The answer must be one number: how many lines below contain the word "makes".

___ Source records ___

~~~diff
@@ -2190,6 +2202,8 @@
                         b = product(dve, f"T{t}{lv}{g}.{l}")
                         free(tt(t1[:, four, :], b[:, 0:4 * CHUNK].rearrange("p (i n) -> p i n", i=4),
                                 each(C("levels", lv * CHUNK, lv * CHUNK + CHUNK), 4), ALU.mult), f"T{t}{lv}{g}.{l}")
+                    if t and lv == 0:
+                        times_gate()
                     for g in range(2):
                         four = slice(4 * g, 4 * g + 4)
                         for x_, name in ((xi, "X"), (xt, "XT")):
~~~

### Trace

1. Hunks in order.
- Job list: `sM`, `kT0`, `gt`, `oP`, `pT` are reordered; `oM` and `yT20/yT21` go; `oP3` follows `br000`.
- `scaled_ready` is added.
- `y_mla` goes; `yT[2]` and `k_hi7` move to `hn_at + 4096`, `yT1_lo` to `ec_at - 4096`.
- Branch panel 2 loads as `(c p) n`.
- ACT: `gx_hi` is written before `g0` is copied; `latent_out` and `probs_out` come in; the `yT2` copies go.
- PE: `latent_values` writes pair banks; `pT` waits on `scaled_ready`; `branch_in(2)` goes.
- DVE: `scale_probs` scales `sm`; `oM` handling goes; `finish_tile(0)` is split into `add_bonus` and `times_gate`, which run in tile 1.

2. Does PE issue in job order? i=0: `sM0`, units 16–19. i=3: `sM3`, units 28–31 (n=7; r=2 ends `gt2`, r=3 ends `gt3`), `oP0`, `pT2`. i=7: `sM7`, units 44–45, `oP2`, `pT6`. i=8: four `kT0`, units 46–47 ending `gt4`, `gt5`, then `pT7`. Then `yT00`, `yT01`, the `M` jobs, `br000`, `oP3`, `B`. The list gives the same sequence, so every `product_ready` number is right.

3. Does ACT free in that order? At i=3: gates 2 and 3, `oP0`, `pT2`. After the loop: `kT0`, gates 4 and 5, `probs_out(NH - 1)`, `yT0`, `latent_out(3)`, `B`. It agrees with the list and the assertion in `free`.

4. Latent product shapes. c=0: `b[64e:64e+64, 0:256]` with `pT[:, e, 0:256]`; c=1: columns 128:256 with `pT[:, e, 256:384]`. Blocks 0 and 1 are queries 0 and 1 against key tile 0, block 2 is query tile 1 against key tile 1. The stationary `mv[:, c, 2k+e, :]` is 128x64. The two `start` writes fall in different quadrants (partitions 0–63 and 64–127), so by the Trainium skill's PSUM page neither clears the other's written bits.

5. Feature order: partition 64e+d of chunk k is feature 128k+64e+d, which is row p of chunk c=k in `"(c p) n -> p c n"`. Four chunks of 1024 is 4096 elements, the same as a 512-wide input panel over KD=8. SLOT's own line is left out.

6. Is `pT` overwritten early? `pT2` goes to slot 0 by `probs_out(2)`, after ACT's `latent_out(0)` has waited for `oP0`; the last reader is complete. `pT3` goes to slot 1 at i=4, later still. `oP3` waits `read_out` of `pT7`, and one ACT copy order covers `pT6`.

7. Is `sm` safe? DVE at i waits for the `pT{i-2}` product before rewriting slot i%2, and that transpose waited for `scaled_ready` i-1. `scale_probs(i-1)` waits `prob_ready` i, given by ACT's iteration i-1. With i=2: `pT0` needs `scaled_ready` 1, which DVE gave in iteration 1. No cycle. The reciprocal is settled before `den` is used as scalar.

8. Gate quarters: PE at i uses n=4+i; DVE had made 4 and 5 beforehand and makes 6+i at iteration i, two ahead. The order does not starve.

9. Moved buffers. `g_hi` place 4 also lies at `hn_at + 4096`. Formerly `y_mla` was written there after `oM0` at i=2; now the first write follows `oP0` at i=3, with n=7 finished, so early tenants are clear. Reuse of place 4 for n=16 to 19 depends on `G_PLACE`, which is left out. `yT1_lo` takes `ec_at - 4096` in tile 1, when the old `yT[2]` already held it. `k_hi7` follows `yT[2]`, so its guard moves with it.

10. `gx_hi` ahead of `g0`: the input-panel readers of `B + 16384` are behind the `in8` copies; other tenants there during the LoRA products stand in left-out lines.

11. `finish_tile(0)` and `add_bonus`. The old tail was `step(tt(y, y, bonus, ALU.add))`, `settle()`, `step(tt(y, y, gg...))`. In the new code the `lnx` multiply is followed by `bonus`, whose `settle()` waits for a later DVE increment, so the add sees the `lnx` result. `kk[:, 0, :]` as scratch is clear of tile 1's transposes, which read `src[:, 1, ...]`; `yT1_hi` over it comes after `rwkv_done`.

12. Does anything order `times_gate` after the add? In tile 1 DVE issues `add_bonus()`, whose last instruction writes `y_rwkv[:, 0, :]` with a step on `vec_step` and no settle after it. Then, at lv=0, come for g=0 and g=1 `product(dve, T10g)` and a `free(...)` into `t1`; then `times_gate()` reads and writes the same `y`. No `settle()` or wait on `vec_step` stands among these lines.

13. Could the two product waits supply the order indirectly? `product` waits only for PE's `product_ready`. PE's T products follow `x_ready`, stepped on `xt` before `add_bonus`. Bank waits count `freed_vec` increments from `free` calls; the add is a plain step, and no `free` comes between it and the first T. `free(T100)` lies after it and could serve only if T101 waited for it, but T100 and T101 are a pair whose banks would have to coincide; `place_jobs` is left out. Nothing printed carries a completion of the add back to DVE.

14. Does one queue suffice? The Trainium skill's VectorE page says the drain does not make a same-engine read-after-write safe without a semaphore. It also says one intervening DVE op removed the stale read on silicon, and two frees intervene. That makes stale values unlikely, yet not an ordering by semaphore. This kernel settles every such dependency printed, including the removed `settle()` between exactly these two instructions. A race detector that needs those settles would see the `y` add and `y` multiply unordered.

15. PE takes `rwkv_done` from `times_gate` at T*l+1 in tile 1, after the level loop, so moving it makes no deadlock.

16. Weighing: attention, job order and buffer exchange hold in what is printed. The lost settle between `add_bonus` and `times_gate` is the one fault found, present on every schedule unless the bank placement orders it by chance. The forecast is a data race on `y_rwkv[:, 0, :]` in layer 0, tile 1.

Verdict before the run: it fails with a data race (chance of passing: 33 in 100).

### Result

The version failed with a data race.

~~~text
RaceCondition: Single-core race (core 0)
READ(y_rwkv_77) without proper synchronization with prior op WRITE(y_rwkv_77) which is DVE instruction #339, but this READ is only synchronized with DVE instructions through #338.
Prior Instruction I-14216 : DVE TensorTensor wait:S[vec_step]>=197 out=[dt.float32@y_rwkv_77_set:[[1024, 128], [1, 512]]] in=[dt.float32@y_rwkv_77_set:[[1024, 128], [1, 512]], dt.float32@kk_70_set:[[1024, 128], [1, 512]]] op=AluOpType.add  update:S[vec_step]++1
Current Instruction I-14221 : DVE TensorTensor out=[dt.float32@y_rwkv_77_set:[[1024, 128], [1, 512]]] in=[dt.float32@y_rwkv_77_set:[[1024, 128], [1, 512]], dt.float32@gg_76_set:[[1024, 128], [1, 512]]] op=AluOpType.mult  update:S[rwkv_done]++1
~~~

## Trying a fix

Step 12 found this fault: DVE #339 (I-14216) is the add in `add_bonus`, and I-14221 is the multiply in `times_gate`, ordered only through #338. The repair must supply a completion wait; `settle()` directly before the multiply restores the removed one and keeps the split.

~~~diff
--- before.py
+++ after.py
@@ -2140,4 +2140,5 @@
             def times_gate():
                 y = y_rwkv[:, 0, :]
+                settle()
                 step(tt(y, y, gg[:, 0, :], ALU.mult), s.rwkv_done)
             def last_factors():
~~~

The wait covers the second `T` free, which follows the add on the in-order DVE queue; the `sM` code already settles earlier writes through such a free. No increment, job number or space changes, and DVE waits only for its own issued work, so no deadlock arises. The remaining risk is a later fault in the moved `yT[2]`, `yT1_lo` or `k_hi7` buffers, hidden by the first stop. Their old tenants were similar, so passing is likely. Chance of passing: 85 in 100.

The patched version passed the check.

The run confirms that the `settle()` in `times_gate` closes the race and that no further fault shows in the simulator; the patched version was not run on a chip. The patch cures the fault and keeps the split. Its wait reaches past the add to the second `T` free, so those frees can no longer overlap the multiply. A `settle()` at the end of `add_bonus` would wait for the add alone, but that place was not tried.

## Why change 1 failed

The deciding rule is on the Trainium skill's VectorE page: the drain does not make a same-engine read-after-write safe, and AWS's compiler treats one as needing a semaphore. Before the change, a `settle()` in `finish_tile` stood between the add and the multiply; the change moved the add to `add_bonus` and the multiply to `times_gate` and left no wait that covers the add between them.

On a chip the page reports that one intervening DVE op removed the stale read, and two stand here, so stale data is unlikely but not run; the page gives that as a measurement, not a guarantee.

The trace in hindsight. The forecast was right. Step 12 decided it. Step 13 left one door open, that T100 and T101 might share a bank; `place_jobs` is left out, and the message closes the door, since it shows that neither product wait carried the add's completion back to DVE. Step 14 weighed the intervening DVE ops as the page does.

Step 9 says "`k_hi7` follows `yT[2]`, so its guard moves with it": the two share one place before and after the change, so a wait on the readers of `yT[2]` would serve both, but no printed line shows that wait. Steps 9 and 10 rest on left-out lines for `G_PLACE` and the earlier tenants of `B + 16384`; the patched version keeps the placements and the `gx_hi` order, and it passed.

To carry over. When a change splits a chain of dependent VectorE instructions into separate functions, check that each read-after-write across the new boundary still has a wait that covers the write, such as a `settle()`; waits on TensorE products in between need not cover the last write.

___

Answer space => 3